◆ GOAL OF THE EXERCISE ◆
Please print the whole listing below exactly as it stands.

◆ SUPPLIED MATERIAL ◆
· · · ·

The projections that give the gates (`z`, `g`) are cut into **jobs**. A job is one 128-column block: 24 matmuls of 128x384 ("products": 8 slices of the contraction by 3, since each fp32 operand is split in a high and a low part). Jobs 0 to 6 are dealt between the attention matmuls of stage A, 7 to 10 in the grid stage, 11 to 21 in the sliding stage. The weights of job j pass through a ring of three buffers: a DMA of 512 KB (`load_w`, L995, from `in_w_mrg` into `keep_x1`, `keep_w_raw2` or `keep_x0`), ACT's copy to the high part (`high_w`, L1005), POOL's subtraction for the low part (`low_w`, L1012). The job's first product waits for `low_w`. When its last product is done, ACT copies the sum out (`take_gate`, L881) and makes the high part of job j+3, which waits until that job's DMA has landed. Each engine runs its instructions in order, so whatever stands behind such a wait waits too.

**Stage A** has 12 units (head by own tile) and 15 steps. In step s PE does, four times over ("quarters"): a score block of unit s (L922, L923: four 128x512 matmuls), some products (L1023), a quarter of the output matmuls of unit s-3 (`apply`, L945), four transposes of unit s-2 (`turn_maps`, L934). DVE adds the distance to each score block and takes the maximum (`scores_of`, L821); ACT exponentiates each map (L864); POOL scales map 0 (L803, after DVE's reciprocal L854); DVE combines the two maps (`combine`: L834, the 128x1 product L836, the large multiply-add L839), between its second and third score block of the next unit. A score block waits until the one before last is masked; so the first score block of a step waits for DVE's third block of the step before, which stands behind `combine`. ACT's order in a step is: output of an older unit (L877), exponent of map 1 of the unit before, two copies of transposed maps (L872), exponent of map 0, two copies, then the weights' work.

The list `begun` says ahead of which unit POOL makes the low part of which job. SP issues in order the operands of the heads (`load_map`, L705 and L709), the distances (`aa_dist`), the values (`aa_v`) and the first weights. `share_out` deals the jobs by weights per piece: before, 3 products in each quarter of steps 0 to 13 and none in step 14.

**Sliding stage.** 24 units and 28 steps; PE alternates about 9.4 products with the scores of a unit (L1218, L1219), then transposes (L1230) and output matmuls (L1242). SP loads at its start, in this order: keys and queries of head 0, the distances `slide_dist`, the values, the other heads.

· · · ·

◆ ANSWER TO THIS EXERCISE ◆
The projections that give the gates (`z`, `g`) are cut into **jobs**. A job is one 128-column block: 24 matmuls of 128x384 ("products": 8 slices of the contraction by 3, since each fp32 operand is split in a high and a low part). Jobs 0 to 6 are dealt between the attention matmuls of stage A, 7 to 10 in the grid stage, 11 to 21 in the sliding stage. The weights of job j pass through a ring of three buffers: a DMA of 512 KB (`load_w`, L995, from `in_w_mrg` into `keep_x1`, `keep_w_raw2` or `keep_x0`), ACT's copy to the high part (`high_w`, L1005), POOL's subtraction for the low part (`low_w`, L1012). The job's first product waits for `low_w`. When its last product is done, ACT copies the sum out (`take_gate`, L881) and makes the high part of job j+3, which waits until that job's DMA has landed. Each engine runs its instructions in order, so whatever stands behind such a wait waits too.

**Stage A** has 12 units (head by own tile) and 15 steps. In step s PE does, four times over ("quarters"): a score block of unit s (L922, L923: four 128x512 matmuls), some products (L1023), a quarter of the output matmuls of unit s-3 (`apply`, L945), four transposes of unit s-2 (`turn_maps`, L934). DVE adds the distance to each score block and takes the maximum (`scores_of`, L821); ACT exponentiates each map (L864); POOL scales map 0 (L803, after DVE's reciprocal L854); DVE combines the two maps (`combine`: L834, the 128x1 product L836, the large multiply-add L839), between its second and third score block of the next unit. A score block waits until the one before last is masked; so the first score block of a step waits for DVE's third block of the step before, which stands behind `combine`. ACT's order in a step is: output of an older unit (L877), exponent of map 1 of the unit before, two copies of transposed maps (L872), exponent of map 0, two copies, then the weights' work.

The list `begun` says ahead of which unit POOL makes the low part of which job. SP issues in order the operands of the heads (`load_map`, L705 and L709), the distances (`aa_dist`), the values (`aa_v`) and the first weights. `share_out` deals the jobs by weights per piece: before, 3 products in each quarter of steps 0 to 13 and none in step 14.

**Sliding stage.** 24 units and 28 steps; PE alternates about 9.4 products with the scores of a unit (L1218, L1219), then transposes (L1230) and output matmuls (L1242). SP loads at its start, in this order: keys and queries of head 0, the distances `slide_dist`, the values, the other heads.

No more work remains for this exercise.